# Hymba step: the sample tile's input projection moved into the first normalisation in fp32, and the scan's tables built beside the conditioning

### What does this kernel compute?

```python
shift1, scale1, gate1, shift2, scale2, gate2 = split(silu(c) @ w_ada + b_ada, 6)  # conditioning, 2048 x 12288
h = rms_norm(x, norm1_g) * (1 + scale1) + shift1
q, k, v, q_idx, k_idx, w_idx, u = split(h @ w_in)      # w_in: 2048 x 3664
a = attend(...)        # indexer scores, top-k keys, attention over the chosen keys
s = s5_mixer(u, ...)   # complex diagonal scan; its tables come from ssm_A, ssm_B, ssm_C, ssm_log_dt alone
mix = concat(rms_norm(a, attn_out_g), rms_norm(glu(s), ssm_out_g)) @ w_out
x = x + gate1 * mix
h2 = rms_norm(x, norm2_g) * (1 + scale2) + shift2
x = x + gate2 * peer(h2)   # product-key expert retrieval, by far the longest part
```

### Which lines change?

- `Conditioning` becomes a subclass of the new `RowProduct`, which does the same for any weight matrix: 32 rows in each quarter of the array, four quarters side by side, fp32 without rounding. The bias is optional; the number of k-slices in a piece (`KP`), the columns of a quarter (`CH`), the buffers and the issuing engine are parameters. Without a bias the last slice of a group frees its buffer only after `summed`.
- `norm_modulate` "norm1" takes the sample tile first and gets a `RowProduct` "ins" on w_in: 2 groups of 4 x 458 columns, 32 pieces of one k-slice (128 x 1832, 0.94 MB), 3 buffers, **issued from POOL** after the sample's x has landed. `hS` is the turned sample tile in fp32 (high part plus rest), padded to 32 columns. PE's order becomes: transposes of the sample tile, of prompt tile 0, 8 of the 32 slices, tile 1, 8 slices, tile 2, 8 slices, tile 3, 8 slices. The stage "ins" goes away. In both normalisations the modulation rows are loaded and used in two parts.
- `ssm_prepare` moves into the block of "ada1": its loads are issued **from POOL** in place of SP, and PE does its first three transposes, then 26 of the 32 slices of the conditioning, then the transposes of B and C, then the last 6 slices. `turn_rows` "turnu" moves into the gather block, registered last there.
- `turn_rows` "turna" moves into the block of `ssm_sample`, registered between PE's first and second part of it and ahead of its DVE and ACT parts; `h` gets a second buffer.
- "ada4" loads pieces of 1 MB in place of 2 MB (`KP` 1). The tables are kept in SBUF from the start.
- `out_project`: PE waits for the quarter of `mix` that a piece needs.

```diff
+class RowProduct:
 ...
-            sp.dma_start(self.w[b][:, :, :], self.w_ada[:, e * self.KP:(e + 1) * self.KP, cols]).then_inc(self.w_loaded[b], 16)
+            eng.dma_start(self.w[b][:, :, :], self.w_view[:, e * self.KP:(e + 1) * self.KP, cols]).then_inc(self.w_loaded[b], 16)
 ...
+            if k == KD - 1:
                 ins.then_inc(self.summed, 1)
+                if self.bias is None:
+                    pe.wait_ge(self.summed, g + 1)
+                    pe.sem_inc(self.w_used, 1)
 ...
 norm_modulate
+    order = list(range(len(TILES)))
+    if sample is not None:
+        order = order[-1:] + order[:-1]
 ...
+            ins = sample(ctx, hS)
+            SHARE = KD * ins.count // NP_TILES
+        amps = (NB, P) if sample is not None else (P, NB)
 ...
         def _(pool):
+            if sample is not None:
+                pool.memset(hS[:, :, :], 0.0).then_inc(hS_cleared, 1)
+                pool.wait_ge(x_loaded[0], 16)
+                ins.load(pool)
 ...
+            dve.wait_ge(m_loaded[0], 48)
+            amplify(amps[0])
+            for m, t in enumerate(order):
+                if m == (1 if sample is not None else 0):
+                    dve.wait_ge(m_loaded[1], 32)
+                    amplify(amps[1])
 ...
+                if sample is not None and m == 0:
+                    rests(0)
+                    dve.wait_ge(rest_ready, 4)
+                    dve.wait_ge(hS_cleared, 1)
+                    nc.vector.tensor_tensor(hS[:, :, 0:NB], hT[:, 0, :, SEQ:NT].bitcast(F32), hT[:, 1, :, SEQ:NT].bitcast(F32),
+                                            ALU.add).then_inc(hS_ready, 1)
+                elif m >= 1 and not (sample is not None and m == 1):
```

● ● ● ●

## Exercise
Each line of the entries where the string "scan" occurs should be shown.

## Solution below
# Hymba step: the sample tile's input projection moved into the first normalisation in fp32, and the scan's tables built beside the conditioning
s = s5_mixer(u, ...)   # complex diagonal scan; its tables come from ssm_A, ssm_B, ssm_C, ssm_log_dt alone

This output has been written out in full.